### What the task requires
Please repeat the lines below, exactly and only, from the one that holds "Core 0, ins I-3070, InstTensorTensor" through the one that holds "Core 0, ins I-3084, InstBNStats".

### Input records
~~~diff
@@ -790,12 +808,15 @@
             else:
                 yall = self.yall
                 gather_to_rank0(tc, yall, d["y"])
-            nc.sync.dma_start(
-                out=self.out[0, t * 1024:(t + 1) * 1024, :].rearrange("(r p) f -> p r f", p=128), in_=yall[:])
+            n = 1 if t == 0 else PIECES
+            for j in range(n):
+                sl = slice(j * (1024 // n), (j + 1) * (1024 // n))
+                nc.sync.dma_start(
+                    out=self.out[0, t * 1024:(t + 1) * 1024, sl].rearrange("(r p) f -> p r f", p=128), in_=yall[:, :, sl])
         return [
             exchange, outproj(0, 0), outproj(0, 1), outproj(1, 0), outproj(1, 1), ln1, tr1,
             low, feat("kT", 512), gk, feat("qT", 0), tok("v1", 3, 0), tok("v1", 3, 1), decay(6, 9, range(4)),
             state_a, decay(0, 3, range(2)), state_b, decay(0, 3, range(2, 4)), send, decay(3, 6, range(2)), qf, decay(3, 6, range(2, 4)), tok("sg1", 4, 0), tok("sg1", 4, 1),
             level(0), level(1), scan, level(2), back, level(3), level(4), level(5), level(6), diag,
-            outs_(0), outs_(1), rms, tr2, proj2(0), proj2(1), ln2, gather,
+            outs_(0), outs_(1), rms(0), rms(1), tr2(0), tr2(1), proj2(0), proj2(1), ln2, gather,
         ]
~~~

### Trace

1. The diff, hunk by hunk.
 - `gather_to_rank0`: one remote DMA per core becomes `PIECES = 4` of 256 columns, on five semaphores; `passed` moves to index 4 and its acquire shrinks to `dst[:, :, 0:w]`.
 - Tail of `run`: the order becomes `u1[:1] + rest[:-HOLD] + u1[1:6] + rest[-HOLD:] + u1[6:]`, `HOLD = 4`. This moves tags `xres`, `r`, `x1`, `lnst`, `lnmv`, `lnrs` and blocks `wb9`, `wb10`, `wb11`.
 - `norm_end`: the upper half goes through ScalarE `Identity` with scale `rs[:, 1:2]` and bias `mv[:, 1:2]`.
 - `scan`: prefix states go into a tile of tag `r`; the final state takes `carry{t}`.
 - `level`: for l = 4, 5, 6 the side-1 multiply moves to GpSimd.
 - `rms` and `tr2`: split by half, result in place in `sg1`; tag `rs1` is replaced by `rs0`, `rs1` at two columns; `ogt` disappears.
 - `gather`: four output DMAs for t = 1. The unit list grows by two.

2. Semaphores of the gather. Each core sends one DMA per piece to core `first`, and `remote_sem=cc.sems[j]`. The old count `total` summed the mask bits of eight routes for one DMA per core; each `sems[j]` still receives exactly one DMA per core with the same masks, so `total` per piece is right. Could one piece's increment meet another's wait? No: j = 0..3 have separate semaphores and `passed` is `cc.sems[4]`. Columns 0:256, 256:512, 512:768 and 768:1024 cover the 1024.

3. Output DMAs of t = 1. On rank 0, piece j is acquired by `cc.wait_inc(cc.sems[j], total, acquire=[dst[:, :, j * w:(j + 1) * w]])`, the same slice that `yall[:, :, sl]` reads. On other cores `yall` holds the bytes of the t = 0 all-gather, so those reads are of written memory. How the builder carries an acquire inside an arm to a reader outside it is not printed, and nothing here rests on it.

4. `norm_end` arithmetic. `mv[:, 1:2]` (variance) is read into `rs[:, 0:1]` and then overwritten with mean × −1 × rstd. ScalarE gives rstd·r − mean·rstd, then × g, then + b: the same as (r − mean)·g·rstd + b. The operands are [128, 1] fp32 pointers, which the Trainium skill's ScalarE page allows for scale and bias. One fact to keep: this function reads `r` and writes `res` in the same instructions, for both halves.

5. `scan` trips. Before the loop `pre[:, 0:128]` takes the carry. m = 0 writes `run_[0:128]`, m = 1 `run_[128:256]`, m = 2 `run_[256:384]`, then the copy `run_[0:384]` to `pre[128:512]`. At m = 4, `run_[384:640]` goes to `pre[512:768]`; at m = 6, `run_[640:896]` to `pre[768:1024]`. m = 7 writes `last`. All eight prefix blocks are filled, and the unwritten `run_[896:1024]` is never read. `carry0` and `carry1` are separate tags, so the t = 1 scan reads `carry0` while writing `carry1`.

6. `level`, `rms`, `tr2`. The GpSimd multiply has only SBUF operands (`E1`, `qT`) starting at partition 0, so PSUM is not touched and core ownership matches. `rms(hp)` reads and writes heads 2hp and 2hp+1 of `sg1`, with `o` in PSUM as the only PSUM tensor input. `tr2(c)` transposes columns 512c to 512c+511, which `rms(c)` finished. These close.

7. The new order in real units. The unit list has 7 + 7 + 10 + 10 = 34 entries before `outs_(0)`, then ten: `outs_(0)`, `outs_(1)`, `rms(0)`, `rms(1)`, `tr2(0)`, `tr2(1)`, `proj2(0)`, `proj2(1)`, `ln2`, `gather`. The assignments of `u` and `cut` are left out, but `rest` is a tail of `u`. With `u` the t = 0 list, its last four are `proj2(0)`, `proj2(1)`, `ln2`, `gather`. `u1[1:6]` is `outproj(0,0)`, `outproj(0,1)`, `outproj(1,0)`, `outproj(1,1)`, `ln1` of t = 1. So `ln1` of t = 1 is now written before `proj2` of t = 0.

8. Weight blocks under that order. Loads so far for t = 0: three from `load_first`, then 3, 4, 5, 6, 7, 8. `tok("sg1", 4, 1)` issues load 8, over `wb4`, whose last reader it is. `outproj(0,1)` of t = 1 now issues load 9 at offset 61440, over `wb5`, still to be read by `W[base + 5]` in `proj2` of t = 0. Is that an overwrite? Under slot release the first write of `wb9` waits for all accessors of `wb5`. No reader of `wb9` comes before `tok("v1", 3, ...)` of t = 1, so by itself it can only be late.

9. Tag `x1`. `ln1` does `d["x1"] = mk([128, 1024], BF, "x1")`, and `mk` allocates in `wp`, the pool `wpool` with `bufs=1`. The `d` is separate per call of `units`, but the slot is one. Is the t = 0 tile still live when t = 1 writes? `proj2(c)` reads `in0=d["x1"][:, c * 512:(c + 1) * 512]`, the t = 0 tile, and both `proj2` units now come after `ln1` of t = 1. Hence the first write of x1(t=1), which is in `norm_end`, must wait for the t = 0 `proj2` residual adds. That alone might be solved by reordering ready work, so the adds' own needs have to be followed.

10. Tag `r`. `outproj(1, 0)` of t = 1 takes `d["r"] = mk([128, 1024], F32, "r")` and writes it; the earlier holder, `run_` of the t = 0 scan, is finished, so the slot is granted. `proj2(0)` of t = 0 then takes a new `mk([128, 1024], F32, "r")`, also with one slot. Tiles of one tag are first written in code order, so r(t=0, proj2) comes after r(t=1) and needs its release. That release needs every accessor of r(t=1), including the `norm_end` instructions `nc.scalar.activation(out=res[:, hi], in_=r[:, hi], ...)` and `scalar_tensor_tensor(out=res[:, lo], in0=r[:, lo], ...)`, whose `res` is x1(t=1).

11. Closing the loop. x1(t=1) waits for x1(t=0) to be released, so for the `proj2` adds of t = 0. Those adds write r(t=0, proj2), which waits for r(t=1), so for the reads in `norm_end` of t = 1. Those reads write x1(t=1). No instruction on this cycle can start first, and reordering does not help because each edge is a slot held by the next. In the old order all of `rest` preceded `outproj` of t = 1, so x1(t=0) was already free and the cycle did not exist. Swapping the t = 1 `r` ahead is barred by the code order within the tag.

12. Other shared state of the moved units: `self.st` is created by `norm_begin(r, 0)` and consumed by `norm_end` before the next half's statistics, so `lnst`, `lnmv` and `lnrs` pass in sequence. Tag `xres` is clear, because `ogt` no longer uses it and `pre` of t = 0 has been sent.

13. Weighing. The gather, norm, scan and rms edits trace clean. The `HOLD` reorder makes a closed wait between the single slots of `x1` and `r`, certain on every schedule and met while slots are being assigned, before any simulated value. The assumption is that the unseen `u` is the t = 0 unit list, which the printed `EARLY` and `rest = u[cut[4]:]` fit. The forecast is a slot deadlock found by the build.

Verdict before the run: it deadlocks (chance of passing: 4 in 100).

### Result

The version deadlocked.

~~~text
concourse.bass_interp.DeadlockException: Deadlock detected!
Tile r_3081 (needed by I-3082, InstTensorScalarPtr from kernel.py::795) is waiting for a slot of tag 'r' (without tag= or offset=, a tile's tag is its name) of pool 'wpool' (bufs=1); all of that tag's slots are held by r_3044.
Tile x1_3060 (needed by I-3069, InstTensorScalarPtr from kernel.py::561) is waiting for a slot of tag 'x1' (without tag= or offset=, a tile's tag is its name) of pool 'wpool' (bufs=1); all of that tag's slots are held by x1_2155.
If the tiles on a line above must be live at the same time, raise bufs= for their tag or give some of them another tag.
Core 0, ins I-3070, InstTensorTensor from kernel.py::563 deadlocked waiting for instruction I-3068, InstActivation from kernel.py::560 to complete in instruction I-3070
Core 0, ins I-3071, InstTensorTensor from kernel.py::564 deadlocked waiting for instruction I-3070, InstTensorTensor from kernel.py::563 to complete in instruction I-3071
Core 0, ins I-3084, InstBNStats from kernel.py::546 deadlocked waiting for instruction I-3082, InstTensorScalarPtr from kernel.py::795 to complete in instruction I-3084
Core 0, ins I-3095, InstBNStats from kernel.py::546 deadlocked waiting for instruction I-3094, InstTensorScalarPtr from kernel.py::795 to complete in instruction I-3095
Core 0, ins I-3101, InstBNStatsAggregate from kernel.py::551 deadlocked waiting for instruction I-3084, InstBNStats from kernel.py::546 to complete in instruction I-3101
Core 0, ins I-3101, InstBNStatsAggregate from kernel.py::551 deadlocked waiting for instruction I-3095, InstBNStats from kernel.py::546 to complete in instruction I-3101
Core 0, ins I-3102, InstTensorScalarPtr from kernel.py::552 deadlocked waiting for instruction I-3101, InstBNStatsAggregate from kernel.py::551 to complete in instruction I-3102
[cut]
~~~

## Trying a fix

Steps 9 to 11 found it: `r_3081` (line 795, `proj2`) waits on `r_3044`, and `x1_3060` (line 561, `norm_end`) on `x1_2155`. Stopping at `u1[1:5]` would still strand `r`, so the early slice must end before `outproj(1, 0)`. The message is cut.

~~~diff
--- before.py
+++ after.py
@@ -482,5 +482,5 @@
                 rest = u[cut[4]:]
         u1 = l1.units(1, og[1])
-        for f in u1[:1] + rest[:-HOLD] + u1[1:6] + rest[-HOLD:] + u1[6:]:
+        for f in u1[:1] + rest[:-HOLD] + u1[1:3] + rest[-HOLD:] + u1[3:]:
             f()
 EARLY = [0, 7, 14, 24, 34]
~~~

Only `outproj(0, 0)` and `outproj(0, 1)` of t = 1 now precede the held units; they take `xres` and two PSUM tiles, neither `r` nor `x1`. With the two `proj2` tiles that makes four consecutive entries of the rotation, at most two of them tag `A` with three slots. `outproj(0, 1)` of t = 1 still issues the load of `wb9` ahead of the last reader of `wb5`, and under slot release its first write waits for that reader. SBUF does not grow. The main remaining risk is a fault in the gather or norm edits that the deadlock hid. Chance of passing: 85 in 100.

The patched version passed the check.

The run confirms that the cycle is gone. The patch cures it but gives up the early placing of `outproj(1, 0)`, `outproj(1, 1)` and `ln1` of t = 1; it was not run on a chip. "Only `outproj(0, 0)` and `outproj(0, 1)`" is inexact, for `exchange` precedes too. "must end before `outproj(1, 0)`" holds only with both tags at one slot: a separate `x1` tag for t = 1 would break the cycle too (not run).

### Exercise result
Core 0, ins I-3070, InstTensorTensor from kernel.py::563 deadlocked waiting for instruction I-3068, InstActivation from kernel.py::560 to complete in instruction I-3070
Core 0, ins I-3071, InstTensorTensor from kernel.py::564 deadlocked waiting for instruction I-3070, InstTensorTensor from kernel.py::563 to complete in instruction I-3071
Core 0, ins I-3084, InstBNStats from kernel.py::546 deadlocked waiting for instruction I-3082, InstTensorScalarPtr from kernel.py::795 to complete in instruction I-3084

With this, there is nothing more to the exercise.